> _ACTIVITY_: Each line of the data below that includes the string "slices" must be copied.

> _DATA RECORDS_:
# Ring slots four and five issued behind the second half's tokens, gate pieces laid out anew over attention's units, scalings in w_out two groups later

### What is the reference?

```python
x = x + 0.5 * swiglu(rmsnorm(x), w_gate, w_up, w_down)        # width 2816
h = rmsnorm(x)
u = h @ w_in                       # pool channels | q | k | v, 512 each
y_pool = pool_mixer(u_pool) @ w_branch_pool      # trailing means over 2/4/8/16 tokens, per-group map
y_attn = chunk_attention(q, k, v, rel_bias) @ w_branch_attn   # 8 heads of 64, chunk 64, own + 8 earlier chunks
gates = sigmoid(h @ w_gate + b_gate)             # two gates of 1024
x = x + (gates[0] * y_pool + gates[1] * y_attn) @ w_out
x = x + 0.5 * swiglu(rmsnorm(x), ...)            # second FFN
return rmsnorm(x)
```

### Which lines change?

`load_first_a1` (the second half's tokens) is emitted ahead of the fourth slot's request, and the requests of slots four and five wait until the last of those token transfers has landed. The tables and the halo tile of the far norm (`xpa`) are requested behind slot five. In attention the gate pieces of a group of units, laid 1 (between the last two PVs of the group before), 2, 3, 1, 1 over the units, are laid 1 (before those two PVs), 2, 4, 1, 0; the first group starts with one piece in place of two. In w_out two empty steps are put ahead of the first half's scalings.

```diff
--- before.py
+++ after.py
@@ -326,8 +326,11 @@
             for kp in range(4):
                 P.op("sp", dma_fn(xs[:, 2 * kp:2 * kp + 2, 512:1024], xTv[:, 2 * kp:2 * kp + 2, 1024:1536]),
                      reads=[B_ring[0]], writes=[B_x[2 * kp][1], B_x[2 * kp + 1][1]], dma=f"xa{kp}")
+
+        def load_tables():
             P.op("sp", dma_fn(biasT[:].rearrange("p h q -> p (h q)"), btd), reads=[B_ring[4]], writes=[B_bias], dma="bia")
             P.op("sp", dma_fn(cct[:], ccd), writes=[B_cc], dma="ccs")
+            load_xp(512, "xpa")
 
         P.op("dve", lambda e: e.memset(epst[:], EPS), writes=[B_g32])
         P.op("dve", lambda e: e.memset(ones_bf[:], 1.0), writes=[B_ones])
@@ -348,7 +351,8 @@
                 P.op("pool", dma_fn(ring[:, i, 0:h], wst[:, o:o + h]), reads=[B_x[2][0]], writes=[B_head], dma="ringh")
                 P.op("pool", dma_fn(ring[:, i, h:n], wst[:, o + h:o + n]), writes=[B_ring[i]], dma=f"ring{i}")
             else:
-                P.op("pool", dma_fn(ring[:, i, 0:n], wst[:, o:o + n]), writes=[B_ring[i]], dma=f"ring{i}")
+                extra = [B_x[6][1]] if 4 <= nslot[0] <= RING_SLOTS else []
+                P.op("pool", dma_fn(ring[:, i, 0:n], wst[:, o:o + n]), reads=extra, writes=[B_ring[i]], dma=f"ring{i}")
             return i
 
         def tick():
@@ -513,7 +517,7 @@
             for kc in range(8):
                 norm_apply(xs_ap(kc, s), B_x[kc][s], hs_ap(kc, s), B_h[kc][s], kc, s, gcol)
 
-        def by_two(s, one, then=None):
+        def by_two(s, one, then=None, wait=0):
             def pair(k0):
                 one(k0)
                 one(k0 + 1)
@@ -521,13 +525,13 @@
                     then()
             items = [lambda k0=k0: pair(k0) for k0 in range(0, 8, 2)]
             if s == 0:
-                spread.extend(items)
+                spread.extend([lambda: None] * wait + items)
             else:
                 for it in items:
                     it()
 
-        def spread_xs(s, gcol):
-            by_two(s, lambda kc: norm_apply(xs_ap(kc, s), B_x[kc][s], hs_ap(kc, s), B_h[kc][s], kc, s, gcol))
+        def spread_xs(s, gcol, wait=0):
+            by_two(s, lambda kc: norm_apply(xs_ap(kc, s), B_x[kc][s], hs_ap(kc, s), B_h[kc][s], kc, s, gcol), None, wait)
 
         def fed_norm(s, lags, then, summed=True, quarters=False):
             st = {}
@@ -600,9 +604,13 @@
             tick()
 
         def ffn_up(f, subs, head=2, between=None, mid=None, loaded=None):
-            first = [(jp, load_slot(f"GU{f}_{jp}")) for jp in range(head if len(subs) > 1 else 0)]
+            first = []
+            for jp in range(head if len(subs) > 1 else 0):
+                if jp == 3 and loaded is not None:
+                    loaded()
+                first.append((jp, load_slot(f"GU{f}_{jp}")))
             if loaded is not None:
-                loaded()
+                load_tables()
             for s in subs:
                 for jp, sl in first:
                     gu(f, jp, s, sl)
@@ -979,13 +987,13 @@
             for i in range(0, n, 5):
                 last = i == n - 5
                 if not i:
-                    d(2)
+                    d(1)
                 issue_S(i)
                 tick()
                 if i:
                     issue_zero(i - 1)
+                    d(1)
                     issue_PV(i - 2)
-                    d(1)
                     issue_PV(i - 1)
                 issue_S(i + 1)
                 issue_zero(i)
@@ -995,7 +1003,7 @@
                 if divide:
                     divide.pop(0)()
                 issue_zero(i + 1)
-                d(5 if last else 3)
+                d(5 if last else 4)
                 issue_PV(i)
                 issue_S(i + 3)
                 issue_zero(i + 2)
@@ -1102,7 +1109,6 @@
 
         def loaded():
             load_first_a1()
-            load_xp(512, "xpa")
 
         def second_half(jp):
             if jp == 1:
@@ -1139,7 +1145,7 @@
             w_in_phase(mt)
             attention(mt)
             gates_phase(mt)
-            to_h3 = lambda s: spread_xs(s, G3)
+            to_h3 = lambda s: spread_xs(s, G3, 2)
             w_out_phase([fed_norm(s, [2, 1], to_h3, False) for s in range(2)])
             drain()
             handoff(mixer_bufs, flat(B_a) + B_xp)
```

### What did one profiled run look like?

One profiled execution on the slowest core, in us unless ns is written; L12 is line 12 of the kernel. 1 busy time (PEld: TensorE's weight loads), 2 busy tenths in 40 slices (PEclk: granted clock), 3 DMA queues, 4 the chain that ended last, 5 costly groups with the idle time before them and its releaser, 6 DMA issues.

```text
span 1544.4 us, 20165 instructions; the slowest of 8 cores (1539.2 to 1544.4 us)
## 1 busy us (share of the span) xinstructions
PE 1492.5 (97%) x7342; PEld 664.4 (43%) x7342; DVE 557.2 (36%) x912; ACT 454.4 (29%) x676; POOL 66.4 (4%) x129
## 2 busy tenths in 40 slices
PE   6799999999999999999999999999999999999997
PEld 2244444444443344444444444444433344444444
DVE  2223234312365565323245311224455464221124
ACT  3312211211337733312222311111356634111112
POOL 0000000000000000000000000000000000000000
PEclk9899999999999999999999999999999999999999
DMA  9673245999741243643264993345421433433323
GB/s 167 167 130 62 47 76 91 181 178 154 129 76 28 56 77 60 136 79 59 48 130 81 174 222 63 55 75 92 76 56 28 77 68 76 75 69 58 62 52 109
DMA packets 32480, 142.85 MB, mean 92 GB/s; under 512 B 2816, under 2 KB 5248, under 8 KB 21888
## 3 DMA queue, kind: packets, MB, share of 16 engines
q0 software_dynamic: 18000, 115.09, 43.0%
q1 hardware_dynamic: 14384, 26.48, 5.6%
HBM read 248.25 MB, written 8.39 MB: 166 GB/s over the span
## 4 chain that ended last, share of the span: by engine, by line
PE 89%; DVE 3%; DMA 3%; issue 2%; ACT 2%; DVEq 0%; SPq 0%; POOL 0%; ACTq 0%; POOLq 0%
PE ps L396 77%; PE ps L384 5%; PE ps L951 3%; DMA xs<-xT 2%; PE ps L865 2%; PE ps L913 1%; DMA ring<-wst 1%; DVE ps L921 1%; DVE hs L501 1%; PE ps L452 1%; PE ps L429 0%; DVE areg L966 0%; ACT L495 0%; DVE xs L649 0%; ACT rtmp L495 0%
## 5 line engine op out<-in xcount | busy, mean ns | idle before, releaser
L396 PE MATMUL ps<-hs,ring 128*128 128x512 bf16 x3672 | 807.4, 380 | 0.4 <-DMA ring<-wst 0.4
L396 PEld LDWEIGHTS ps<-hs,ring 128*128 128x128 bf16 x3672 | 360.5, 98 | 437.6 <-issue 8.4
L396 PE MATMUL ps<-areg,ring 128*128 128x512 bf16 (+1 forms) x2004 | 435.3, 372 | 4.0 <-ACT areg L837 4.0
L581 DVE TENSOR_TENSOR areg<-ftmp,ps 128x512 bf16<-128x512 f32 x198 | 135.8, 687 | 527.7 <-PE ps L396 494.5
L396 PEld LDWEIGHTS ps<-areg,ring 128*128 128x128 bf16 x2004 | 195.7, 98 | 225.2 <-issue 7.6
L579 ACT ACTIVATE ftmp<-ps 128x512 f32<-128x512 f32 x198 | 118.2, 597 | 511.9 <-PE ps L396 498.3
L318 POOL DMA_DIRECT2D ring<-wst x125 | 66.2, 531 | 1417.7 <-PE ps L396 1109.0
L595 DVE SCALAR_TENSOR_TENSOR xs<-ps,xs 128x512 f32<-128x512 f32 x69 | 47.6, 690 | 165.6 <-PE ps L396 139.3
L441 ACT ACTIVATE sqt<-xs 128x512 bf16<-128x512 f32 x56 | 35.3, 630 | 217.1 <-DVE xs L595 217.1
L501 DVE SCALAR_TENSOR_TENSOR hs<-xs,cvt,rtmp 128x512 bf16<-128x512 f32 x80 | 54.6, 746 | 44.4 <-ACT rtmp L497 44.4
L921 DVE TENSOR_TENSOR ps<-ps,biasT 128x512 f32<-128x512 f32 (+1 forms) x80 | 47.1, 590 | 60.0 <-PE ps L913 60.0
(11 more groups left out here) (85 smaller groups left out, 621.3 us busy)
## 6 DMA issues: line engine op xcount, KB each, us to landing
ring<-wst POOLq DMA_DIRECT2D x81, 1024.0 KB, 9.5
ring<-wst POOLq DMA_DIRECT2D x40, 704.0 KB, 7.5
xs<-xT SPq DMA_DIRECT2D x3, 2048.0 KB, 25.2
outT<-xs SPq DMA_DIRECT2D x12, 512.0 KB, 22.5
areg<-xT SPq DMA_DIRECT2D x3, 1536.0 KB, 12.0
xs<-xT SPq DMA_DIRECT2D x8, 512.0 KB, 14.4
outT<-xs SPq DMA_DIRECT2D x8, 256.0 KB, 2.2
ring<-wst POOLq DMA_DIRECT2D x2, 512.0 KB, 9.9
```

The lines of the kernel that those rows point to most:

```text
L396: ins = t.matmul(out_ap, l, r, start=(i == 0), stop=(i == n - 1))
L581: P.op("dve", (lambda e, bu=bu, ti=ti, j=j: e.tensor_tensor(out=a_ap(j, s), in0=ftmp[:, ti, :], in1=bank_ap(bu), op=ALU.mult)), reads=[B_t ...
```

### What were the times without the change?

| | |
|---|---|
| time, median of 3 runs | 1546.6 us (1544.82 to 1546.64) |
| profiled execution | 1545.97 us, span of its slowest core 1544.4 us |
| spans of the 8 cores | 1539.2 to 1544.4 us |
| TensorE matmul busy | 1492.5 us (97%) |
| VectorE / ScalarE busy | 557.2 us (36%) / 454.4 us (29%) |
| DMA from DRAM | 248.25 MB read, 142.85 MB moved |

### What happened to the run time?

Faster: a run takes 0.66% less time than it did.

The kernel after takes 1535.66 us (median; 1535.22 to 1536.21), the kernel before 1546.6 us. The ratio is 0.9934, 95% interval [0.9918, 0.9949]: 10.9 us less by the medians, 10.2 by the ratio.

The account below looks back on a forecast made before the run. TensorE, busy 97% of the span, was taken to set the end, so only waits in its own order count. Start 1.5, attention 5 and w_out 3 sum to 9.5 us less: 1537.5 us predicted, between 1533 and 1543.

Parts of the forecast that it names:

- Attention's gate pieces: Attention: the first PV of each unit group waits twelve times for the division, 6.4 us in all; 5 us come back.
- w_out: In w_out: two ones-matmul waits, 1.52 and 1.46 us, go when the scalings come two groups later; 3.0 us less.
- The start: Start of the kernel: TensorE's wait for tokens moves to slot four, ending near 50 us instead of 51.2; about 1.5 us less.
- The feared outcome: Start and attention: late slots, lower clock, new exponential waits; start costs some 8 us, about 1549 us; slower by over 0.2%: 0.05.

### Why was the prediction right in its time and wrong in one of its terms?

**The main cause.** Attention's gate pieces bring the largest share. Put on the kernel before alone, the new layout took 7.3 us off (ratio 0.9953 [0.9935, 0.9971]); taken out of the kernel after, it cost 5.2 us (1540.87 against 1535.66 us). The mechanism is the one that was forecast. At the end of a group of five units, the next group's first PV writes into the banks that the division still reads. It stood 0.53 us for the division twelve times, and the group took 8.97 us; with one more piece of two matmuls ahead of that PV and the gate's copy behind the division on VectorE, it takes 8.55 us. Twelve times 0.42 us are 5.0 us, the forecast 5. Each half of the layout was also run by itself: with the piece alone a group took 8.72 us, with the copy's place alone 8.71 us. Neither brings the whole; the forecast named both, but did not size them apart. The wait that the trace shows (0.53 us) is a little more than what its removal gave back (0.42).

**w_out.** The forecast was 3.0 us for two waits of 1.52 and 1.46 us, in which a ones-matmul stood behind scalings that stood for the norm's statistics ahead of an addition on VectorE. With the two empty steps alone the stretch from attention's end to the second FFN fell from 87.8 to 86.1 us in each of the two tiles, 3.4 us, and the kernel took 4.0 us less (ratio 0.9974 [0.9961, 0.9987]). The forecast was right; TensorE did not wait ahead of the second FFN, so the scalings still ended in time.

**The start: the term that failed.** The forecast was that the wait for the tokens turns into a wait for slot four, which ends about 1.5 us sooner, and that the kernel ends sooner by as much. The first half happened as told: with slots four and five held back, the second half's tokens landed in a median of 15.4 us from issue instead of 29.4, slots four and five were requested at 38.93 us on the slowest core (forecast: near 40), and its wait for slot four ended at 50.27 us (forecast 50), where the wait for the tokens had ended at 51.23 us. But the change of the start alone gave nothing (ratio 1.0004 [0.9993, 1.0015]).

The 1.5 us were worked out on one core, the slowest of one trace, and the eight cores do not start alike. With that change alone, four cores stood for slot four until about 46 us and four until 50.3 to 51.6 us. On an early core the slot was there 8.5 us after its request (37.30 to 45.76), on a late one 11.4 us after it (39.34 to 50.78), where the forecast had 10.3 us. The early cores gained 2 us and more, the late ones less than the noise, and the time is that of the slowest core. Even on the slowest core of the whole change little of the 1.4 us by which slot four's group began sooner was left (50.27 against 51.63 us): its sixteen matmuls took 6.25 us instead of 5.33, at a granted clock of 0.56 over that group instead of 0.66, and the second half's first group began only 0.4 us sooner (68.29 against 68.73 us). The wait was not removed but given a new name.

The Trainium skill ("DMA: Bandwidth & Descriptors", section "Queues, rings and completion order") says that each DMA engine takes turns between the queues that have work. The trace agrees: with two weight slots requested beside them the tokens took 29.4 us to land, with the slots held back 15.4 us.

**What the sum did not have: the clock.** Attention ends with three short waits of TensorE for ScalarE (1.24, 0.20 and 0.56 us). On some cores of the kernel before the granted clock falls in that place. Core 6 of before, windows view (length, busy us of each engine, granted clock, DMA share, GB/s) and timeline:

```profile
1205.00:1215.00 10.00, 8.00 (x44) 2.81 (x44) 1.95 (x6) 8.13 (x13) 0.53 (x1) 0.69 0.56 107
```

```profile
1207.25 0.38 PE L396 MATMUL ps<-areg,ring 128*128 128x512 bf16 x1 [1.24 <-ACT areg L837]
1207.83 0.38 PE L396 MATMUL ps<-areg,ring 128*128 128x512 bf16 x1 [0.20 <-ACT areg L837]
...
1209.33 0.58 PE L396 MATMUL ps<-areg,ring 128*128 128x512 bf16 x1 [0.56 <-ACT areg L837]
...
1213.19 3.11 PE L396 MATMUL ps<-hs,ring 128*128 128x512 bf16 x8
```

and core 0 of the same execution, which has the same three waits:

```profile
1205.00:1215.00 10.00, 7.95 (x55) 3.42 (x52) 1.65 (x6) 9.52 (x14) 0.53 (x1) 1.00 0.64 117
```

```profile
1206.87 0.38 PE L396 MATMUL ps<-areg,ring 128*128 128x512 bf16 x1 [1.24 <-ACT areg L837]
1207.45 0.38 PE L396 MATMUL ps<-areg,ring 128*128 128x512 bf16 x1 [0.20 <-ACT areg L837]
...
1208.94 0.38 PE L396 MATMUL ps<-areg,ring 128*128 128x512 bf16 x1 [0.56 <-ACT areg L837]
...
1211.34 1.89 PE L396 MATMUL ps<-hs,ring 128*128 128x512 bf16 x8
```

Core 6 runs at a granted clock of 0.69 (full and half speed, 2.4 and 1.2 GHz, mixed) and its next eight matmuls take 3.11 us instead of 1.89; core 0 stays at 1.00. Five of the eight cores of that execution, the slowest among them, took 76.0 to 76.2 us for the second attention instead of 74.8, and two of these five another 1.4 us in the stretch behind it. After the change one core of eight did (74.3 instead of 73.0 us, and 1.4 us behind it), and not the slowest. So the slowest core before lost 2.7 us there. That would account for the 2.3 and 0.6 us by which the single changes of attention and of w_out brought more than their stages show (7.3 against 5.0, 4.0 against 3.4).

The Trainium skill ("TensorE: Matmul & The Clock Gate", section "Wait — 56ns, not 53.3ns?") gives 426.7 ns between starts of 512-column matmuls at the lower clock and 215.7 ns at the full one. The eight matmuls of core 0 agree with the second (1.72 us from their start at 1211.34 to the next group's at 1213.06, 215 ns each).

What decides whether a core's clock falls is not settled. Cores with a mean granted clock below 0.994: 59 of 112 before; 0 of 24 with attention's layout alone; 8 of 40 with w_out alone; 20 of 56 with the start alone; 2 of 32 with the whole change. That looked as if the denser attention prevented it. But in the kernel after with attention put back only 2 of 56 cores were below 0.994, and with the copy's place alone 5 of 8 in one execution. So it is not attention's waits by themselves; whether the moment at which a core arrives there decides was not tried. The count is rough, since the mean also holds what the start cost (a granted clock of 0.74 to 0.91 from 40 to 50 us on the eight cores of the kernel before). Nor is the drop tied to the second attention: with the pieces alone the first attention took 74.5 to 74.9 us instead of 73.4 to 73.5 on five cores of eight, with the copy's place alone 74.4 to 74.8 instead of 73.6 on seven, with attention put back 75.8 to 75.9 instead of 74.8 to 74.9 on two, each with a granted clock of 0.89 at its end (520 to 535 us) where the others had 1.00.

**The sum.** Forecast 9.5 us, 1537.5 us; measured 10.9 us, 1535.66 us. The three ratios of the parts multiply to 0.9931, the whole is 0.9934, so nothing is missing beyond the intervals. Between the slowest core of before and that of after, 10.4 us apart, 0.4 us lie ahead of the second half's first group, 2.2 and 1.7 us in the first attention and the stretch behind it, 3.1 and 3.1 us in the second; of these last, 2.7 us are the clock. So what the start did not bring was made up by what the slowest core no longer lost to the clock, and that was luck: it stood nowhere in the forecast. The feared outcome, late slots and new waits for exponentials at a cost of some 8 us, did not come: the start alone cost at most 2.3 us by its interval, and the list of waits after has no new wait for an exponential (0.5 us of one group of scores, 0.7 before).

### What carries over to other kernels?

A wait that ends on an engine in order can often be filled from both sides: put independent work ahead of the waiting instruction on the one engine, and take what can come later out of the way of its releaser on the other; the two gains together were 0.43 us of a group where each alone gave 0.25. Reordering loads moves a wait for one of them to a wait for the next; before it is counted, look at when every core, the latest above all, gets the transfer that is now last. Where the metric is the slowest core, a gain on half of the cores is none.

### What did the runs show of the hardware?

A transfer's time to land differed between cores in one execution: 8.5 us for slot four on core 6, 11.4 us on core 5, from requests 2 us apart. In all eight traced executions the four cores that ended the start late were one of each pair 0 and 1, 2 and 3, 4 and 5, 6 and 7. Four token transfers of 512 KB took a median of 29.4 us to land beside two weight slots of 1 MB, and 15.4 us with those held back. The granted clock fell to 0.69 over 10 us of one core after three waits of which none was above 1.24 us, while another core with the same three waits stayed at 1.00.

> _EXERCISE OUTPUT_:
One profiled execution on the slowest core, in us unless ns is written; L12 is line 12 of the kernel. 1 busy time (PEld: TensorE's weight loads), 2 busy tenths in 40 slices (PEclk: granted clock), 3 DMA queues, 4 the chain that ended last, 5 costly groups with the idle time before them and its releaser, 6 DMA issues.
## 2 busy tenths in 40 slices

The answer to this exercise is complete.